§ Brief
Please restate, word for word, the lines below that begin at the one with "whole_block(SPLIT[i])[:, m *" and end at the one with "32:44], ACT.Sqrt).then_inc(sd_ready, 1)". Leave out all other lines.

§ Task input
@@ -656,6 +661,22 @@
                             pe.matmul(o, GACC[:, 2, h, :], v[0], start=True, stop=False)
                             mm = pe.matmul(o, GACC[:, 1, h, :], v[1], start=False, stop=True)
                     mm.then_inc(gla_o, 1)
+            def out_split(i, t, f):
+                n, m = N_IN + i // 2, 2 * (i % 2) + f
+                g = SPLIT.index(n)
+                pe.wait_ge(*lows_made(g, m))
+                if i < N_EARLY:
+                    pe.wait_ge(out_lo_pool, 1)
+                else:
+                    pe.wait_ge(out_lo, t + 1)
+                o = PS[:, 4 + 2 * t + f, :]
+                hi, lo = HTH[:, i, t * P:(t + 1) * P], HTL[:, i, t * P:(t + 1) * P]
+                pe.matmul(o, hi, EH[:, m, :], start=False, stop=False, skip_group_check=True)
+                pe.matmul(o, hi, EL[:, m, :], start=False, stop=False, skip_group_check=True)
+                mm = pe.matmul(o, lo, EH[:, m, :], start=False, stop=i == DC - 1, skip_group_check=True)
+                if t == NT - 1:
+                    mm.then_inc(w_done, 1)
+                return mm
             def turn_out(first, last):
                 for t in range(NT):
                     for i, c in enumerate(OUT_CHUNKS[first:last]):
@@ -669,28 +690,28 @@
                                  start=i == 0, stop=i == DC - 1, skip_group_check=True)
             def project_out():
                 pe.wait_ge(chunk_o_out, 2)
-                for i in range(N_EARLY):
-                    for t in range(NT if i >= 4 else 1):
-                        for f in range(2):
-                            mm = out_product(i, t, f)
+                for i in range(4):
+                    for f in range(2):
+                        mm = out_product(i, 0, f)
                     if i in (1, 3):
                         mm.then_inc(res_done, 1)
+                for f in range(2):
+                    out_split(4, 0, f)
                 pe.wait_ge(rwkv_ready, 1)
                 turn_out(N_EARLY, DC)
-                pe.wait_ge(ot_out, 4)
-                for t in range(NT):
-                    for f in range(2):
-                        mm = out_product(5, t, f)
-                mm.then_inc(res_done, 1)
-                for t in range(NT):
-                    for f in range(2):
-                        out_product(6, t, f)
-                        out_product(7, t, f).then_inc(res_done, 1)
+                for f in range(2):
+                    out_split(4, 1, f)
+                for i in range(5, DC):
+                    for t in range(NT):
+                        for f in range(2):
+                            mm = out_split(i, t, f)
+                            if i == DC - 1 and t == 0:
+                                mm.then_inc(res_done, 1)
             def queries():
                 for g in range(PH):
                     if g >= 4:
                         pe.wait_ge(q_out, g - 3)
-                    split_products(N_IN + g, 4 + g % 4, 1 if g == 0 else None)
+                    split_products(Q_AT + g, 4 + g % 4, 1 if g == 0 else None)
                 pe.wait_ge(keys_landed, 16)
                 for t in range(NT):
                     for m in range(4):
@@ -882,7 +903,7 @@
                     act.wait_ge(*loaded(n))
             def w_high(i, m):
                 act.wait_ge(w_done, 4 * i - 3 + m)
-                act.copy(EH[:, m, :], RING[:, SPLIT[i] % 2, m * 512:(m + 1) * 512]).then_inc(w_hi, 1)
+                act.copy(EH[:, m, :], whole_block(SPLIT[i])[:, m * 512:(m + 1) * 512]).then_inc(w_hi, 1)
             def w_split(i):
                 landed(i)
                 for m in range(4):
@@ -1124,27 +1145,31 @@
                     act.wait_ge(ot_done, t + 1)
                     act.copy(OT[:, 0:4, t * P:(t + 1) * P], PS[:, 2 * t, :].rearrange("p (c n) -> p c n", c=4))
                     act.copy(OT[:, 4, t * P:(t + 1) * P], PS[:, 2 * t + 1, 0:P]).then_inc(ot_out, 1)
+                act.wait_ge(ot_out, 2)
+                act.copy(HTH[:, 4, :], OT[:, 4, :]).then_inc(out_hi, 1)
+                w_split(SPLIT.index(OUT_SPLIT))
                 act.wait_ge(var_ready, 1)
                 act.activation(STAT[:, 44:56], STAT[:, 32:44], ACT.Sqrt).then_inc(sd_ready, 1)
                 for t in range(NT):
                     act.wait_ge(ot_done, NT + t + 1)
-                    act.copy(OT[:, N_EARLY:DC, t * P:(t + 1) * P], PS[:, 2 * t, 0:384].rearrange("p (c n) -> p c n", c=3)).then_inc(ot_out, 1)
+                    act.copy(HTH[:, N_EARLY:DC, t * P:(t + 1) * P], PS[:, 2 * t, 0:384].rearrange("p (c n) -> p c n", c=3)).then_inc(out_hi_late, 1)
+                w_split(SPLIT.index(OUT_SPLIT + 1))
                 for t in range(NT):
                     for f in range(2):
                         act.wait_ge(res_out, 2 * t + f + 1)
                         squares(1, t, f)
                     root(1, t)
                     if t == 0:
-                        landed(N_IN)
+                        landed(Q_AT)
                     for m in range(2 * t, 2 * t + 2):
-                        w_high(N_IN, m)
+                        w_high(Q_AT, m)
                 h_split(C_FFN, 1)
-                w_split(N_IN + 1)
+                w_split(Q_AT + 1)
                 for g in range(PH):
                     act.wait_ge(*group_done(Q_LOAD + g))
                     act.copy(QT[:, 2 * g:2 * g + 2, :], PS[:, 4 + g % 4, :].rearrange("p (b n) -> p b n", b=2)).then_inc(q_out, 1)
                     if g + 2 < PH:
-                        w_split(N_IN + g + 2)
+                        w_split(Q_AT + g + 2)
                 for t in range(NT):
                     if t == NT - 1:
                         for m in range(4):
==
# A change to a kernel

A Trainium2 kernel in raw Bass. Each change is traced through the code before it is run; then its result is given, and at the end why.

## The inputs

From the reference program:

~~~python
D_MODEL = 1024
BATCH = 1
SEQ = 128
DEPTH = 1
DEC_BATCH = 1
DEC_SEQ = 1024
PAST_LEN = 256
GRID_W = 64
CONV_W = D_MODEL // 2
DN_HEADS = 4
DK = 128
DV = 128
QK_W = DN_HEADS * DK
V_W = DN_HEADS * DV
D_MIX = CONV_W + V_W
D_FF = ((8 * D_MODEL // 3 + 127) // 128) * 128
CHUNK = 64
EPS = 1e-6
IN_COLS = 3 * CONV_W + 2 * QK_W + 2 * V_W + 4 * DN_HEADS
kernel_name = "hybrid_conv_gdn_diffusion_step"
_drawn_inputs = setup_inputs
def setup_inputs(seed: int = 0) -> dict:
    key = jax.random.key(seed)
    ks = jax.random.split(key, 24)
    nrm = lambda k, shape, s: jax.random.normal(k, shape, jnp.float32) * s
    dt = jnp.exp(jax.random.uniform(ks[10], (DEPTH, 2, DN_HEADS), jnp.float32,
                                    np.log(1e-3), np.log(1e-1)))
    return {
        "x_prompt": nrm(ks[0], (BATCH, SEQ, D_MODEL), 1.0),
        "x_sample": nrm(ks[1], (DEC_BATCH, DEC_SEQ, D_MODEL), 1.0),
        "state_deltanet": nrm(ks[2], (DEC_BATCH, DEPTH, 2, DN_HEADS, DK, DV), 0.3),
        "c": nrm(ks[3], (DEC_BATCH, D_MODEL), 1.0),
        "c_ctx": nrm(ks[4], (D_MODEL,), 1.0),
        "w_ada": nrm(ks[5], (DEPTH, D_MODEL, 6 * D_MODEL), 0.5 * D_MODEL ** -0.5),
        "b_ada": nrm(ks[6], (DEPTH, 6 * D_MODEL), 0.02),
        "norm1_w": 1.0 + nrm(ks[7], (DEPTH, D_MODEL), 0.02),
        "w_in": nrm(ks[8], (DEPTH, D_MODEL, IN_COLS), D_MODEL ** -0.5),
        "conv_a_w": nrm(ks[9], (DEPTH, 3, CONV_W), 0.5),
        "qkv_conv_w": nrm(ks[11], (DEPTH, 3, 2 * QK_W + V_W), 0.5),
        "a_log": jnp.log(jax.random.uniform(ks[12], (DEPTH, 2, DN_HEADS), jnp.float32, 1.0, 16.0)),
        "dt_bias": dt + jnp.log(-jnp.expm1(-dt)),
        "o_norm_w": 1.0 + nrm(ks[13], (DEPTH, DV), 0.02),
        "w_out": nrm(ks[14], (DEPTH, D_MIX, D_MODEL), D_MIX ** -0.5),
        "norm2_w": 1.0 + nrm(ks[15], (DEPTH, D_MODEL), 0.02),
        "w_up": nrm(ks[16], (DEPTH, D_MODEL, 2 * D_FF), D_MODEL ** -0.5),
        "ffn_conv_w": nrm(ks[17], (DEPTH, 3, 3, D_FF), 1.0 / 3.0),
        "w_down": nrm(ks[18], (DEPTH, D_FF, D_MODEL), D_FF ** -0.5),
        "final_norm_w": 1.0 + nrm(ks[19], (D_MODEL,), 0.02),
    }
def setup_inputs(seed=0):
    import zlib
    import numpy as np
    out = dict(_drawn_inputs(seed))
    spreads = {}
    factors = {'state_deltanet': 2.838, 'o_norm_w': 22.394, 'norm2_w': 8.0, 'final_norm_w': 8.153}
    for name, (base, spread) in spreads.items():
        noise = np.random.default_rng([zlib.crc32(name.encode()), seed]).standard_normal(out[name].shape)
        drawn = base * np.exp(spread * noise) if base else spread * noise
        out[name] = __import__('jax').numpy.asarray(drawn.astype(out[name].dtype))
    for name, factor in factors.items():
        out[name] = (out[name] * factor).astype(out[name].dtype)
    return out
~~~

§ Result for this exercise
+                act.copy(EH[:, m, :], whole_block(SPLIT[i])[:, m * 512:(m + 1) * 512]).then_inc(w_hi, 1)
             def w_split(i):
                 landed(i)
                 for m in range(4):
@@ -1124,27 +1145,31 @@
                     act.wait_ge(ot_done, t + 1)
                     act.copy(OT[:, 0:4, t * P:(t + 1) * P], PS[:, 2 * t, :].rearrange("p (c n) -> p c n", c=4))
                     act.copy(OT[:, 4, t * P:(t + 1) * P], PS[:, 2 * t + 1, 0:P]).then_inc(ot_out, 1)
+                act.wait_ge(ot_out, 2)
+                act.copy(HTH[:, 4, :], OT[:, 4, :]).then_inc(out_hi, 1)
+                w_split(SPLIT.index(OUT_SPLIT))
                 act.wait_ge(var_ready, 1)
                 act.activation(STAT[:, 44:56], STAT[:, 32:44], ACT.Sqrt).then_inc(sd_ready, 1)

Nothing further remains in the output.